TO DO: Only the lines below starting at the one that contains "w_glu: float32 [1, 512, 512]" and ending at the one that contains "w_router_expert: float32 [1, 4, 1024, 8]" are to be reproduced, exactly and with both ends kept.

[Opening RECORD SET section]

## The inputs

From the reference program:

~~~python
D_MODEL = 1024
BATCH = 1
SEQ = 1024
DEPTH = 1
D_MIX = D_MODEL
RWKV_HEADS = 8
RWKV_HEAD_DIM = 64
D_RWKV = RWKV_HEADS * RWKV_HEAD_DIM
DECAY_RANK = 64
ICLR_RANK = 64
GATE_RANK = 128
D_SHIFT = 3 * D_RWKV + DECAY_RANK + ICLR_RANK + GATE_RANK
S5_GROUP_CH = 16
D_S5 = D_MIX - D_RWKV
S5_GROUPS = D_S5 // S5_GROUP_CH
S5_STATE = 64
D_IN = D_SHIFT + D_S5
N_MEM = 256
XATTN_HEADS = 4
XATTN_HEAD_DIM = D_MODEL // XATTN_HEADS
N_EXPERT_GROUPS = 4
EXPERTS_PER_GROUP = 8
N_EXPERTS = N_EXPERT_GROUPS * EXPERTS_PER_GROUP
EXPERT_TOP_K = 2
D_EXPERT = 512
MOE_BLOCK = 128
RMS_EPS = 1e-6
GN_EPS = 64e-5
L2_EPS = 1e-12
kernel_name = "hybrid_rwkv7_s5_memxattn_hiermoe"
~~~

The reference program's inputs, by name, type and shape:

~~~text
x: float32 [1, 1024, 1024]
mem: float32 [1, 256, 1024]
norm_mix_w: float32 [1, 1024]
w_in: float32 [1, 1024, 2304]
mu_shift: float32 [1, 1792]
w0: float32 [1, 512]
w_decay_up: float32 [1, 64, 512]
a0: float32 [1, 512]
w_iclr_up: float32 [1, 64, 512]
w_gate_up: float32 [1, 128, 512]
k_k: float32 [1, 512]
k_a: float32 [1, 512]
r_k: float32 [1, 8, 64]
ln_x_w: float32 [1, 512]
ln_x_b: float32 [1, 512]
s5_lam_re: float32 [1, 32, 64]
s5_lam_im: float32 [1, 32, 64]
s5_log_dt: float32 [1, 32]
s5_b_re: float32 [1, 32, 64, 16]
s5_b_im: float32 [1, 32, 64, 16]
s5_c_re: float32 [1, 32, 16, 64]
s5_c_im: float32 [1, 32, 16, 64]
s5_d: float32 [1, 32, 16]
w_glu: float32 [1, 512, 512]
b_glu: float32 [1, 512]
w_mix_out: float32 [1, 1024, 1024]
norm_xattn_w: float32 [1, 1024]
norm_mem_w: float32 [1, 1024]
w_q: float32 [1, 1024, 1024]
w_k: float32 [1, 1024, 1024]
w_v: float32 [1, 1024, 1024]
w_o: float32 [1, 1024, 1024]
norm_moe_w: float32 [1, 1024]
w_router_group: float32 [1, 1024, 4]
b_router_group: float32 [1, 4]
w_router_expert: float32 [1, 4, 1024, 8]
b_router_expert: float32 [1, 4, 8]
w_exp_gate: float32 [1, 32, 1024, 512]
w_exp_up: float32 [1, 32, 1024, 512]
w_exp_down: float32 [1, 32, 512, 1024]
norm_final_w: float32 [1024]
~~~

[Closing RECORD SET section]

THE ANSWER:
w_glu: float32 [1, 512, 512]
b_glu: float32 [1, 512]
w_mix_out: float32 [1, 1024, 1024]
norm_xattn_w: float32 [1, 1024]
norm_mem_w: float32 [1, 1024]
w_q: float32 [1, 1024, 1024]
w_k: float32 [1, 1024, 1024]
w_v: float32 [1, 1024, 1024]
w_o: float32 [1, 1024, 1024]
norm_moe_w: float32 [1, 1024]
w_router_group: float32 [1, 1024, 4]
b_router_group: float32 [1, 4]
w_router_expert: float32 [1, 4, 1024, 8]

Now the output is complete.